[SUPPLIED ENTRIES — start]

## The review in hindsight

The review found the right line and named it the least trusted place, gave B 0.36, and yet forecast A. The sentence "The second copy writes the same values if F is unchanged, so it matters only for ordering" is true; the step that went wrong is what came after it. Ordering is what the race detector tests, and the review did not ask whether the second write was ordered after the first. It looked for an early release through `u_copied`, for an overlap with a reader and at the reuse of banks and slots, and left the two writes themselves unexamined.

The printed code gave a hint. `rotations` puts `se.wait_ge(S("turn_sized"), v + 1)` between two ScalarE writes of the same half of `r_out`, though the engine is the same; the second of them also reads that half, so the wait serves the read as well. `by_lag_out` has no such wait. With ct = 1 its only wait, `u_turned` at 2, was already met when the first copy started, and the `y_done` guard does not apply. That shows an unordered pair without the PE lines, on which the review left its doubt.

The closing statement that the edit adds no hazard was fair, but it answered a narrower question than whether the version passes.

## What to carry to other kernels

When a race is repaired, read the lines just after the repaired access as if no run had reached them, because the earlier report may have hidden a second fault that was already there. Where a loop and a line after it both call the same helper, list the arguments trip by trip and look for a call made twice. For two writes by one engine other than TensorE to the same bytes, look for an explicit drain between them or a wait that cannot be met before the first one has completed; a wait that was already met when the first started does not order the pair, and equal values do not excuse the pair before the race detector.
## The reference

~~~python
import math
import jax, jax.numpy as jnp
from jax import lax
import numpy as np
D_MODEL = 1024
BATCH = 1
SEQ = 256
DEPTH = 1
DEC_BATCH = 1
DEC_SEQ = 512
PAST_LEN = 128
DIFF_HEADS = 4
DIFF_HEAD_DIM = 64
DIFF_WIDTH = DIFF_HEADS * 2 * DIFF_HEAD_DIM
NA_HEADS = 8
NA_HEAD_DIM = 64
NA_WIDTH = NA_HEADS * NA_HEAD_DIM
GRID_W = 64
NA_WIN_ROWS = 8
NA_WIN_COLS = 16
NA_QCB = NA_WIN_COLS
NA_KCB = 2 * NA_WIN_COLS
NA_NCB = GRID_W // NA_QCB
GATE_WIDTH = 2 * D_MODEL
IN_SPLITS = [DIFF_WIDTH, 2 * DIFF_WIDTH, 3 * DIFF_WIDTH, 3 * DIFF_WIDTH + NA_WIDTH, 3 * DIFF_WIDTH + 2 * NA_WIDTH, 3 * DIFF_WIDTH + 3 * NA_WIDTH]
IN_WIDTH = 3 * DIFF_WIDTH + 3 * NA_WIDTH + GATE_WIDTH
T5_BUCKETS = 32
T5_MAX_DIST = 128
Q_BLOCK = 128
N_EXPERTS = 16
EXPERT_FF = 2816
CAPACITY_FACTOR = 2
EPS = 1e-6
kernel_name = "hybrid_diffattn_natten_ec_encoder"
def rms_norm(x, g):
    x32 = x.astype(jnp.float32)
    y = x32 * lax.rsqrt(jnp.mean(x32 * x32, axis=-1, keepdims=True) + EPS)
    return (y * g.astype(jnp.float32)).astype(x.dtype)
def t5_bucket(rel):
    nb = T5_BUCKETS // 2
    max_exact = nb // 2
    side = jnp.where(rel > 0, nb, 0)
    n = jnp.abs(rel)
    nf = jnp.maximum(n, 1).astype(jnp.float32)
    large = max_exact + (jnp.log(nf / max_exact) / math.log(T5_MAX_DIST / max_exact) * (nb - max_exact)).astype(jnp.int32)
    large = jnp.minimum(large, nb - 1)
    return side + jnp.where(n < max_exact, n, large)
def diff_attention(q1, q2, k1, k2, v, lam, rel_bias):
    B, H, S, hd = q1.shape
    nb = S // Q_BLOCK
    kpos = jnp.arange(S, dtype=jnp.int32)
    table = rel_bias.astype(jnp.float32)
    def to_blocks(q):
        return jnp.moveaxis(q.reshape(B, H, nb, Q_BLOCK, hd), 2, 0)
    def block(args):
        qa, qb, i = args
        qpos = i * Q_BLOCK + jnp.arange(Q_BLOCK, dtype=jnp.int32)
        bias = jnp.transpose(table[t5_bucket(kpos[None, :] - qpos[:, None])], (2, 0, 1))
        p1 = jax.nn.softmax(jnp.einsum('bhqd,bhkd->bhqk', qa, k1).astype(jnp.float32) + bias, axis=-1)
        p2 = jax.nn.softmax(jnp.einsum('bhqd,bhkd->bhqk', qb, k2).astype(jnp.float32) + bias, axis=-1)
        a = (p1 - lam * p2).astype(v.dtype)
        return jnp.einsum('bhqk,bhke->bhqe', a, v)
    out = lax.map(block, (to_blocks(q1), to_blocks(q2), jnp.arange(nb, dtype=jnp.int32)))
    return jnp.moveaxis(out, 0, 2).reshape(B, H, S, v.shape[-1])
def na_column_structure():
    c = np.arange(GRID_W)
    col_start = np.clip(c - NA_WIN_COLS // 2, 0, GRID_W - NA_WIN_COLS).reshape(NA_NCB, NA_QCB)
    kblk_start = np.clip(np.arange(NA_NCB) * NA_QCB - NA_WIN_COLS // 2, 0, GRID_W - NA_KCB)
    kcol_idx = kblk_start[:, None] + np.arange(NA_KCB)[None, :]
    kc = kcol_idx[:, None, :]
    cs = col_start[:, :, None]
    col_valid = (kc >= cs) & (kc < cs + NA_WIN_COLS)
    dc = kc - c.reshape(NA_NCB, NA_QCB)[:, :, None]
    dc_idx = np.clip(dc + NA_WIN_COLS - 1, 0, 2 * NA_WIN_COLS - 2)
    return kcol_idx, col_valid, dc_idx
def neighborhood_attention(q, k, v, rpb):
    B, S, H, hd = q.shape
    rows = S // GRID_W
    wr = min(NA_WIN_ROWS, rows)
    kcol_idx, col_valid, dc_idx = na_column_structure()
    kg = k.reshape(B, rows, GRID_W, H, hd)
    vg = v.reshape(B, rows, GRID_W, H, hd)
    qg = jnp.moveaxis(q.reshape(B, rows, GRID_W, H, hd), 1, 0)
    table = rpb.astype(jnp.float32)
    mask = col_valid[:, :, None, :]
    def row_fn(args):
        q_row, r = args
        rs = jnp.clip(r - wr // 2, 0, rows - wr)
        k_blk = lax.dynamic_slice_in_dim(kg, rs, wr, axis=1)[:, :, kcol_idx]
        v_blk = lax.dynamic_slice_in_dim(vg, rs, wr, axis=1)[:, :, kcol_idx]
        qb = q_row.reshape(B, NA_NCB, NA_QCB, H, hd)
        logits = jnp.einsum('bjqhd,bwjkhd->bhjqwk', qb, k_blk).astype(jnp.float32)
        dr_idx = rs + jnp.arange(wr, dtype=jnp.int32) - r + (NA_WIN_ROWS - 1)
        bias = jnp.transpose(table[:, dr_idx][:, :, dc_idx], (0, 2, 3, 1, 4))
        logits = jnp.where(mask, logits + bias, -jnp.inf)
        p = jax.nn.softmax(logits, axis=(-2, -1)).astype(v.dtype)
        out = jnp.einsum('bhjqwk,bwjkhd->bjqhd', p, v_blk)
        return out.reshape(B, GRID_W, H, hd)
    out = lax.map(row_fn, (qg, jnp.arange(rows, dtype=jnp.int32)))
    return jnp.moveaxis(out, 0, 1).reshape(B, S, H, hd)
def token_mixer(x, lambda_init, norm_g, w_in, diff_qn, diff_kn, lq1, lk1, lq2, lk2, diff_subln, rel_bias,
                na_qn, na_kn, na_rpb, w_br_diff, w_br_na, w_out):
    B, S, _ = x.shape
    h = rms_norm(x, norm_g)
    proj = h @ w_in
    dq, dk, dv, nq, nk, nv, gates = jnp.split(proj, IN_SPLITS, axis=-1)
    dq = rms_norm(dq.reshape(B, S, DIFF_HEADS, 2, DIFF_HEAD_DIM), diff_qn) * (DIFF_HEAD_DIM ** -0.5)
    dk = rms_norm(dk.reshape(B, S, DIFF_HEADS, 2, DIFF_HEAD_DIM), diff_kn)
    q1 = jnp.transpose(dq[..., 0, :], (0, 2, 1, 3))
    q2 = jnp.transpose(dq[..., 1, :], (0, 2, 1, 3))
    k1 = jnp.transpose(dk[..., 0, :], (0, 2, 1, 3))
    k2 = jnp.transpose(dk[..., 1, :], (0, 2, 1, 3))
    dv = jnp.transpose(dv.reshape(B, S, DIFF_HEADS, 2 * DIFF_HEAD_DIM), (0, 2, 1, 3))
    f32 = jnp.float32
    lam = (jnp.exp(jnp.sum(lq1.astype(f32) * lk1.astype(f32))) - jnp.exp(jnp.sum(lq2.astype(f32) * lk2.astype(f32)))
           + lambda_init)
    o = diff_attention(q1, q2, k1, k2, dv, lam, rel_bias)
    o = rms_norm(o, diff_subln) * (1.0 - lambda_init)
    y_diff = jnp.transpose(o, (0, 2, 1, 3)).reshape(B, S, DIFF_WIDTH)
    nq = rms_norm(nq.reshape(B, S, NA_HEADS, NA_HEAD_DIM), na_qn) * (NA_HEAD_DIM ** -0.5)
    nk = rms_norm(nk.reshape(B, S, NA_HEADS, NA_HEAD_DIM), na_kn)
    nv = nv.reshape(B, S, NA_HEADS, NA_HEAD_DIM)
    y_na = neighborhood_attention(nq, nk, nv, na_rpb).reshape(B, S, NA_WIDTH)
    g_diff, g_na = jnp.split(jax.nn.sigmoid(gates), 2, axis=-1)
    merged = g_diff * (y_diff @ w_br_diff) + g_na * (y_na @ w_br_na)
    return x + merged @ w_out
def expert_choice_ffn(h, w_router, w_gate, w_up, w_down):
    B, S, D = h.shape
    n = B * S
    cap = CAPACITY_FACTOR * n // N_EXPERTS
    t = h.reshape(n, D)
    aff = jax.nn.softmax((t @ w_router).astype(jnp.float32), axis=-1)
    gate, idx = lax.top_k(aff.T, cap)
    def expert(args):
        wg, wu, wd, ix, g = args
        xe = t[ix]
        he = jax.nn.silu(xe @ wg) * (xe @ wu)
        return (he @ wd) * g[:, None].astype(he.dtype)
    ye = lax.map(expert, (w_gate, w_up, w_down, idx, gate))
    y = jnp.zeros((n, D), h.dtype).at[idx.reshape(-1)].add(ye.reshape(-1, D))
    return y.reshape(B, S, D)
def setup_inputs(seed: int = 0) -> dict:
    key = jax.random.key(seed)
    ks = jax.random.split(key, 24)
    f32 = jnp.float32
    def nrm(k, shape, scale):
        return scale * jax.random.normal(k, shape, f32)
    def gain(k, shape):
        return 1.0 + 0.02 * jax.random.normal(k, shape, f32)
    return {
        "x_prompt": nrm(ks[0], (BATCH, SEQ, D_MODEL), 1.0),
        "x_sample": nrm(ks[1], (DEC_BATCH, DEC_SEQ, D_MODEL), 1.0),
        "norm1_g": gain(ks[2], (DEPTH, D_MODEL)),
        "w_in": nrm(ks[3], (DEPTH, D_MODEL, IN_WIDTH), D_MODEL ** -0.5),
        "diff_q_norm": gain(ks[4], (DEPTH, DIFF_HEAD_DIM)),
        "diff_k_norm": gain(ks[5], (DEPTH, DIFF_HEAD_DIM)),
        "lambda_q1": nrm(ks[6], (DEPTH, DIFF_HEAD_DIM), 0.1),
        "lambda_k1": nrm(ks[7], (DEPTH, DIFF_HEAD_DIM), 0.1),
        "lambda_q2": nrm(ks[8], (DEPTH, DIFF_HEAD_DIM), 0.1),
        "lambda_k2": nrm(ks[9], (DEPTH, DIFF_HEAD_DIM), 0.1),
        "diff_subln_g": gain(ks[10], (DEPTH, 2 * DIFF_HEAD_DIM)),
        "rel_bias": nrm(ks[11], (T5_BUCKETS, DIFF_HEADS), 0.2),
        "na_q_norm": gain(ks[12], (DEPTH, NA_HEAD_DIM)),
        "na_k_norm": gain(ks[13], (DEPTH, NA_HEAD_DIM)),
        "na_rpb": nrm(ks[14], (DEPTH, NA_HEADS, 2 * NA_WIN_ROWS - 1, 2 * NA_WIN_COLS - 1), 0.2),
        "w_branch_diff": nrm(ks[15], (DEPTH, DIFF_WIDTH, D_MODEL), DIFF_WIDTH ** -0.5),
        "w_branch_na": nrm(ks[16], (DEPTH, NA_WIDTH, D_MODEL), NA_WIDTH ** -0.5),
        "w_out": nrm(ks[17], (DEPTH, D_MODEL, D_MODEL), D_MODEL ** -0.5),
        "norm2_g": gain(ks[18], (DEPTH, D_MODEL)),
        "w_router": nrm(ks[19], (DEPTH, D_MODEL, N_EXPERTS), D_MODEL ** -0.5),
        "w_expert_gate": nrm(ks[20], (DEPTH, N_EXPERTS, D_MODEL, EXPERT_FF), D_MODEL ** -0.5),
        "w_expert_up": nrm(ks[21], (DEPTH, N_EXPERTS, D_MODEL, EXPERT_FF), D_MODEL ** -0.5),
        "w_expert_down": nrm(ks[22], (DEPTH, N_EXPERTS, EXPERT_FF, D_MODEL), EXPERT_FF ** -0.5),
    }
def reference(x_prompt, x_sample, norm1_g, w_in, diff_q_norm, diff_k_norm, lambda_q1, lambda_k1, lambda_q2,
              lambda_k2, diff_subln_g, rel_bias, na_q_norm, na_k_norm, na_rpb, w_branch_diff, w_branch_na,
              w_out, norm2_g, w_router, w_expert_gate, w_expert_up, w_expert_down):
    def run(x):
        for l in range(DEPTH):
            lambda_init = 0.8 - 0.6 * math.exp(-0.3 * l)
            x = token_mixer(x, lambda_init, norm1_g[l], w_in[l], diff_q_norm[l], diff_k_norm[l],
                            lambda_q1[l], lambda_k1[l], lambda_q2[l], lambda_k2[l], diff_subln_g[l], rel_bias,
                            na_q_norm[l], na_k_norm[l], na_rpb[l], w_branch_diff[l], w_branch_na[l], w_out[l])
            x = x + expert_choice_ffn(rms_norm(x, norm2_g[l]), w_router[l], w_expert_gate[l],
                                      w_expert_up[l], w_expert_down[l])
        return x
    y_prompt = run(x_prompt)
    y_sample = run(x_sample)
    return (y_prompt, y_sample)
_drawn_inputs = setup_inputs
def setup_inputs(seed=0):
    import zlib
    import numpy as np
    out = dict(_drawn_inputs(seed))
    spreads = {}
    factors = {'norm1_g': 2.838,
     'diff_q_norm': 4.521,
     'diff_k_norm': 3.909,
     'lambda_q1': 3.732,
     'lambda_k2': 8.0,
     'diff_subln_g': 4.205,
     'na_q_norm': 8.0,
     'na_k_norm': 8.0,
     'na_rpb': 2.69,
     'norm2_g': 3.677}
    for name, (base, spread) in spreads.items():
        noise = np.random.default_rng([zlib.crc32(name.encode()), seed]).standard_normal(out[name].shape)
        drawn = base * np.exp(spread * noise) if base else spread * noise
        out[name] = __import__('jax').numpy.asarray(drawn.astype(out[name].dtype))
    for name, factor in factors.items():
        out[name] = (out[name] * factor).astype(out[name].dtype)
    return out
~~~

[SUPPLIED ENTRIES — finish]

§ **TASK GOAL**: What is needed is an exact copy of the lines above, from the one containing "kcol_idx, col_valid, dc_idx = na_column_structure()" through the one containing "q_row, r = args", with nothing added.

§ **THE ANSWER**:
    kcol_idx, col_valid, dc_idx = na_column_structure()
    kg = k.reshape(B, rows, GRID_W, H, hd)
    vg = v.reshape(B, rows, GRID_W, H, hd)
    qg = jnp.moveaxis(q.reshape(B, rows, GRID_W, H, hd), 1, 0)
    table = rpb.astype(jnp.float32)
    mask = col_valid[:, :, None, :]
    def row_fn(args):
        q_row, r = args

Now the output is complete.